- [TASK MATERIAL]:
※ ※ ※

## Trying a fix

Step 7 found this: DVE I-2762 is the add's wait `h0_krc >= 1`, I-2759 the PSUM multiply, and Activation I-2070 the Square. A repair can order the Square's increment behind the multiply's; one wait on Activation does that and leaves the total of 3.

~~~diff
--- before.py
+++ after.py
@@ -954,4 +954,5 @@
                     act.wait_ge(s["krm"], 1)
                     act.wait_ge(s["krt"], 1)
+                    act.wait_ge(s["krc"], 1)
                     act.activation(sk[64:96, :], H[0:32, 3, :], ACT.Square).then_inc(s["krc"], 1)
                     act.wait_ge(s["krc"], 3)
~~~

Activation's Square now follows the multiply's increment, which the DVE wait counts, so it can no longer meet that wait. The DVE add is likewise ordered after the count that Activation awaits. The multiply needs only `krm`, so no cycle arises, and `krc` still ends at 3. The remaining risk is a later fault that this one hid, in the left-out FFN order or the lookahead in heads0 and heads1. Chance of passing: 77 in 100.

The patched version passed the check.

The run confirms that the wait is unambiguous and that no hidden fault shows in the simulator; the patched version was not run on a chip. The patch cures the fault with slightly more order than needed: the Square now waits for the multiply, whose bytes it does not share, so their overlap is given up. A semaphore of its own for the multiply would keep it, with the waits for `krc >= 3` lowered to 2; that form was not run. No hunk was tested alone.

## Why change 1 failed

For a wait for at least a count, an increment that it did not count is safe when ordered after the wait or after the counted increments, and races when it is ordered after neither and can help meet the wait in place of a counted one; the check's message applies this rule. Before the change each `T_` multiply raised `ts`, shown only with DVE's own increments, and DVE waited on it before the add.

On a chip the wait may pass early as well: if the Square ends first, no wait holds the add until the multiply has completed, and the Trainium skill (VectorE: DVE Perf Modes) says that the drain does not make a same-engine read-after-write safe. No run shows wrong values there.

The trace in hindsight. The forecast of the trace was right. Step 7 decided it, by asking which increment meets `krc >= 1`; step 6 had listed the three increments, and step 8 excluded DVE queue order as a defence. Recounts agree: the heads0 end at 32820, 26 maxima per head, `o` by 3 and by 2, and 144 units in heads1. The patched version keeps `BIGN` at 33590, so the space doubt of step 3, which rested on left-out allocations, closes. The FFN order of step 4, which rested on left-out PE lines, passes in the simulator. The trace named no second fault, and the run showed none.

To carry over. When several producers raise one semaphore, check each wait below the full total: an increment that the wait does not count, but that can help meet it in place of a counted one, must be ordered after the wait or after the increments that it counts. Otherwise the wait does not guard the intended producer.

※ ※ ※

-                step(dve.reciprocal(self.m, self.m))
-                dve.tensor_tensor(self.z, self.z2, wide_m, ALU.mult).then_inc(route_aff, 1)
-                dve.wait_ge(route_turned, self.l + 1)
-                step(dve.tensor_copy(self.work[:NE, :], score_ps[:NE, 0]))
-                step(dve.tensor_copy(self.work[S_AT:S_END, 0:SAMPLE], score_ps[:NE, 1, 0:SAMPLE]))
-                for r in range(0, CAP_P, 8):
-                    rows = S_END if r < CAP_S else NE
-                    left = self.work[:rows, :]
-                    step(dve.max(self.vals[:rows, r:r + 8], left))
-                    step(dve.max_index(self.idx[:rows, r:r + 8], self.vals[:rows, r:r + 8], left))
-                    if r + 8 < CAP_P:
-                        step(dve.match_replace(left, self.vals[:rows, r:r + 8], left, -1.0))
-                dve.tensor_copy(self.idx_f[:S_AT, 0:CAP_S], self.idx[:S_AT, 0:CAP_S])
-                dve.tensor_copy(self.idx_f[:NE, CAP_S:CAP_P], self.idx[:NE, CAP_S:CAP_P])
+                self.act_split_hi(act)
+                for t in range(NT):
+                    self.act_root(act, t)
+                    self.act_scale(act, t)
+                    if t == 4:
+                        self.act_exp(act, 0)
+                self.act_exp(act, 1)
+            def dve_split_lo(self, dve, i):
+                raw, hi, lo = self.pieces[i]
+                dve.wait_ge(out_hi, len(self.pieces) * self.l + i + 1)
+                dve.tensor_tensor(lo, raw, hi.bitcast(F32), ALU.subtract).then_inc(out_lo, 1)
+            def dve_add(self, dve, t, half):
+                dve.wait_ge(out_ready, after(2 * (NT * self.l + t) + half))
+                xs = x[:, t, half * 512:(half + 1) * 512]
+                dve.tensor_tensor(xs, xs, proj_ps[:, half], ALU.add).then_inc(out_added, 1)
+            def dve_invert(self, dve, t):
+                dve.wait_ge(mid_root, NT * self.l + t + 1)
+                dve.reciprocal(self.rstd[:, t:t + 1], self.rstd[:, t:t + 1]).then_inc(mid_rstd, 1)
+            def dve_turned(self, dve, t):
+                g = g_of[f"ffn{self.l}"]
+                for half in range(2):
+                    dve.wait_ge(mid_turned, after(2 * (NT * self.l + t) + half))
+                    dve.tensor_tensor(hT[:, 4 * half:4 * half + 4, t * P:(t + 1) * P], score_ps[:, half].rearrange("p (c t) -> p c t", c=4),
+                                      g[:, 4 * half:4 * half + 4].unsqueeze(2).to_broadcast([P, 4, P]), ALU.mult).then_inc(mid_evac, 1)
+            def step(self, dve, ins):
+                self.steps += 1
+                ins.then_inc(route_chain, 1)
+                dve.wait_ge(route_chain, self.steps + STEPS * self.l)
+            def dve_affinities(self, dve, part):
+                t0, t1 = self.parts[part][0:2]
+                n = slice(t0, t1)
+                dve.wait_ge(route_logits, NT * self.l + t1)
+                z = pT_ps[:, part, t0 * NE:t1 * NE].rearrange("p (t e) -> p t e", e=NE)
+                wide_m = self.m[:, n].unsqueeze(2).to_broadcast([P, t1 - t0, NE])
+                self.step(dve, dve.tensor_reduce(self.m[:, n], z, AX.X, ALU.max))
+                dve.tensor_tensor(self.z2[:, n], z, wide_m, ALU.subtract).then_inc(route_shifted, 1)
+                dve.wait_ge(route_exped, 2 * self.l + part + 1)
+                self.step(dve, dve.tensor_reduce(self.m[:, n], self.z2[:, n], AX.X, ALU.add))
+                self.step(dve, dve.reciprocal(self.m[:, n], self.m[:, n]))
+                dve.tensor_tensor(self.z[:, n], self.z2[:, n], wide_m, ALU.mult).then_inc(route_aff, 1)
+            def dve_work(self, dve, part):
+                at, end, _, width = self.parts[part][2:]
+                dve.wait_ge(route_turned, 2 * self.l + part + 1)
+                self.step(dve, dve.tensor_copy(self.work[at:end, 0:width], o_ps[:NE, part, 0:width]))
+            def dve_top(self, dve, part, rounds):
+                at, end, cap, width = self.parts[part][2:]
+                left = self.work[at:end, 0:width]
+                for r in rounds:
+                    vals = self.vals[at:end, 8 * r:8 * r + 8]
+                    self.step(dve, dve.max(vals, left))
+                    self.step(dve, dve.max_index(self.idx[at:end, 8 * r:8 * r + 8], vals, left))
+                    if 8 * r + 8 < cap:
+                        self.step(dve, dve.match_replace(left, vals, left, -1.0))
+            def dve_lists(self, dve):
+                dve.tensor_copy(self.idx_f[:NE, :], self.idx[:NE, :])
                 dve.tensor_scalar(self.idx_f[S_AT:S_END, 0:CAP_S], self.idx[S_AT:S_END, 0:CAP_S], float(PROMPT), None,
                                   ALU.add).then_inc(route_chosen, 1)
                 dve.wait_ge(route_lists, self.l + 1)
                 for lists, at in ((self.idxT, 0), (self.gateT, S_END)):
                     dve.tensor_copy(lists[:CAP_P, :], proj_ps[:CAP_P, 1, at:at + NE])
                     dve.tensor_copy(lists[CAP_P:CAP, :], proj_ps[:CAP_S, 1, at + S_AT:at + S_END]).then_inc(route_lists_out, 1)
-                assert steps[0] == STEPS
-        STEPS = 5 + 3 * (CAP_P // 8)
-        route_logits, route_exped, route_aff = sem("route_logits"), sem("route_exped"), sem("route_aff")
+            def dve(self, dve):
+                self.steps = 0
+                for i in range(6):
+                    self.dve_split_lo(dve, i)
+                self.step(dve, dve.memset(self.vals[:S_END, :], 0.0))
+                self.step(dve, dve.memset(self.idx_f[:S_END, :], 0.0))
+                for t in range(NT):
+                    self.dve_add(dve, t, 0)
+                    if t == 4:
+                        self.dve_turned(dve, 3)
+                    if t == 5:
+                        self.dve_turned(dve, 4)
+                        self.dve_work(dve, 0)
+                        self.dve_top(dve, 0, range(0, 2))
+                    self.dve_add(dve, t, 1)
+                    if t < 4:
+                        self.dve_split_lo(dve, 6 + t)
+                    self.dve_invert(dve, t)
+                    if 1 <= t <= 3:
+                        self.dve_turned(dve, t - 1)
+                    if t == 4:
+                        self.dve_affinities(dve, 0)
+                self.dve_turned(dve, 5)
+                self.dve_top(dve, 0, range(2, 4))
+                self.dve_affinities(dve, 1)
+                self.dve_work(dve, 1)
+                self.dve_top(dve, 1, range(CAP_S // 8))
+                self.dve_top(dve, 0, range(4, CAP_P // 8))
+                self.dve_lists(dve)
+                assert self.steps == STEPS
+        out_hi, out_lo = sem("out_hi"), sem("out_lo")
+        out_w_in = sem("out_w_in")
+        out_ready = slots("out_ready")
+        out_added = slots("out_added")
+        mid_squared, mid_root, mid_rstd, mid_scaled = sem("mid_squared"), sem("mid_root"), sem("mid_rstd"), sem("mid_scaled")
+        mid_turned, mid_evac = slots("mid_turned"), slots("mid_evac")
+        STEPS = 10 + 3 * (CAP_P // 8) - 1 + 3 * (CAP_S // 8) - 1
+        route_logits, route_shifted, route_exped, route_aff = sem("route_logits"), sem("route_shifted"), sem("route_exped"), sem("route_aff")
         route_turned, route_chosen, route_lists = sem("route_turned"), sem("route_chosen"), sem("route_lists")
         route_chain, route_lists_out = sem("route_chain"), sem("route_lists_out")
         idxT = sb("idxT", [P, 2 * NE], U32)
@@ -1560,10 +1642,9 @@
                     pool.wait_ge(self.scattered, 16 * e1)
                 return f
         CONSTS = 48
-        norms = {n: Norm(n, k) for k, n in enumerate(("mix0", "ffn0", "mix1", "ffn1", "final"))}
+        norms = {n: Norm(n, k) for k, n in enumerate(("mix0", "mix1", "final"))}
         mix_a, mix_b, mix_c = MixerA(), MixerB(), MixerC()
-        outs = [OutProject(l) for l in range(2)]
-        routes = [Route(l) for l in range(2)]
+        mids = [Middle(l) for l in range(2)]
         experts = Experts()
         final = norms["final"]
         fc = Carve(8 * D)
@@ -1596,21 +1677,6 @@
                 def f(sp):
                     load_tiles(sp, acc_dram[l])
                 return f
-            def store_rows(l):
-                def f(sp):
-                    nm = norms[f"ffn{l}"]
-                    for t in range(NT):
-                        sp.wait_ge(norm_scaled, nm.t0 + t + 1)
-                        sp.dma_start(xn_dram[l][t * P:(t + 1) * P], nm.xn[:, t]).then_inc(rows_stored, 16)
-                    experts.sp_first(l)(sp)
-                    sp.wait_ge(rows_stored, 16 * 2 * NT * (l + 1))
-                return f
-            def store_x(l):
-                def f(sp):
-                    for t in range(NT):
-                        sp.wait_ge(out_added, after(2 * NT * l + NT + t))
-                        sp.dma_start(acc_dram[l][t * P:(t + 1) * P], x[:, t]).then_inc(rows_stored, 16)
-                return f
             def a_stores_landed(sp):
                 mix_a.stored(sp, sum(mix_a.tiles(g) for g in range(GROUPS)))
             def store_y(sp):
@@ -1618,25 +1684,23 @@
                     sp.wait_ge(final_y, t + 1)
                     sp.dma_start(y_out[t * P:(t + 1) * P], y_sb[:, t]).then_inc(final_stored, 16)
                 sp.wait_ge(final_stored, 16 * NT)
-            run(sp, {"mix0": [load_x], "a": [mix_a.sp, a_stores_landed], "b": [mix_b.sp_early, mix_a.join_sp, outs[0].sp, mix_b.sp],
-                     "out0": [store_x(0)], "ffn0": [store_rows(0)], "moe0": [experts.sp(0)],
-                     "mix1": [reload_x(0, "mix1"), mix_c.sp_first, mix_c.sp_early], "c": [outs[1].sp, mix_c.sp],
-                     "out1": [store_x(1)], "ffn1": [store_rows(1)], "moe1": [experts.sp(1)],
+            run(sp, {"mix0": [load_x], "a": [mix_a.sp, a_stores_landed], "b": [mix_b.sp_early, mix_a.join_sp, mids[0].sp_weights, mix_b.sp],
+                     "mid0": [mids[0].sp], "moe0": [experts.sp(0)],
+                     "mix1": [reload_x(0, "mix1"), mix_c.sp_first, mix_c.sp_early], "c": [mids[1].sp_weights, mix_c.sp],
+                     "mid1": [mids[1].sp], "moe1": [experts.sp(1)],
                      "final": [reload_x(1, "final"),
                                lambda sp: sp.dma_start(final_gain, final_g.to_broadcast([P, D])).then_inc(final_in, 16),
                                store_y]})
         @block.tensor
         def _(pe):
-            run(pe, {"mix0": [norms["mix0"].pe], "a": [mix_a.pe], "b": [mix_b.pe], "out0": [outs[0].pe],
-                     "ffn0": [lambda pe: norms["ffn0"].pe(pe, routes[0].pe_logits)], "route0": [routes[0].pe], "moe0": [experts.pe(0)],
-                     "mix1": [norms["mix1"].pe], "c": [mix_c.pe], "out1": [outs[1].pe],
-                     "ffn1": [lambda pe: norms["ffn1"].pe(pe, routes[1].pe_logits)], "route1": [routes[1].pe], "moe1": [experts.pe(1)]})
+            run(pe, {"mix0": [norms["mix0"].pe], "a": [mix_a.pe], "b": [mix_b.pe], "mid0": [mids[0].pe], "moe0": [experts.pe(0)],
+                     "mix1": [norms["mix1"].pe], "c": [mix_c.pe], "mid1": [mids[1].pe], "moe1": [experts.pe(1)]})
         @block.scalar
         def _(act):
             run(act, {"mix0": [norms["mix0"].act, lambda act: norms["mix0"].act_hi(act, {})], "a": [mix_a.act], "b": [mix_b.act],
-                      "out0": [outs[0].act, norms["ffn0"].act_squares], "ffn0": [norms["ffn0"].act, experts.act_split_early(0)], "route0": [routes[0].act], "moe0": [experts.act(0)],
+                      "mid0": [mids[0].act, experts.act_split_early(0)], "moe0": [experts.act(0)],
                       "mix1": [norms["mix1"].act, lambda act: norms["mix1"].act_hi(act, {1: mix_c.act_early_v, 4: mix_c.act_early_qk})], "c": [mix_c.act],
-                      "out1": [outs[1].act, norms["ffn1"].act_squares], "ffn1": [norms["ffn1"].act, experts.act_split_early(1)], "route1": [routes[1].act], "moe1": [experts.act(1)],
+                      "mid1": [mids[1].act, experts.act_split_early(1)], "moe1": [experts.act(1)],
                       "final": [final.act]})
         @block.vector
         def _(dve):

※ ※ ※

- [WHAT THE TASK ASKS]: Give again, word for word, every line of the listing above from the one with "-954,4 +954,5 @@" to the one with "The patched version passed the check.", both inclusive, and nothing beyond them.

- [YOUR RESPONSE]:
@@ -954,4 +954,5 @@
                     act.wait_ge(s["krm"], 1)
                     act.wait_ge(s["krt"], 1)
+                    act.wait_ge(s["krc"], 1)
                     act.activation(sk[64:96, :], H[0:32, 3, :], ACT.Square).then_inc(s["krc"], 1)
                     act.wait_ge(s["krc"], 3)
~~~

Activation's Square now follows the multiply's increment, which the DVE wait counts, so it can no longer meet that wait. The DVE add is likewise ordered after the count that Activation awaits. The multiply needs only `krm`, so no cycle arises, and `krc` still ends at 3. The remaining risk is a later fault that this one hid, in the left-out FFN order or the lookahead in heads0 and heads1. Chance of passing: 77 in 100.

The patched version passed the check.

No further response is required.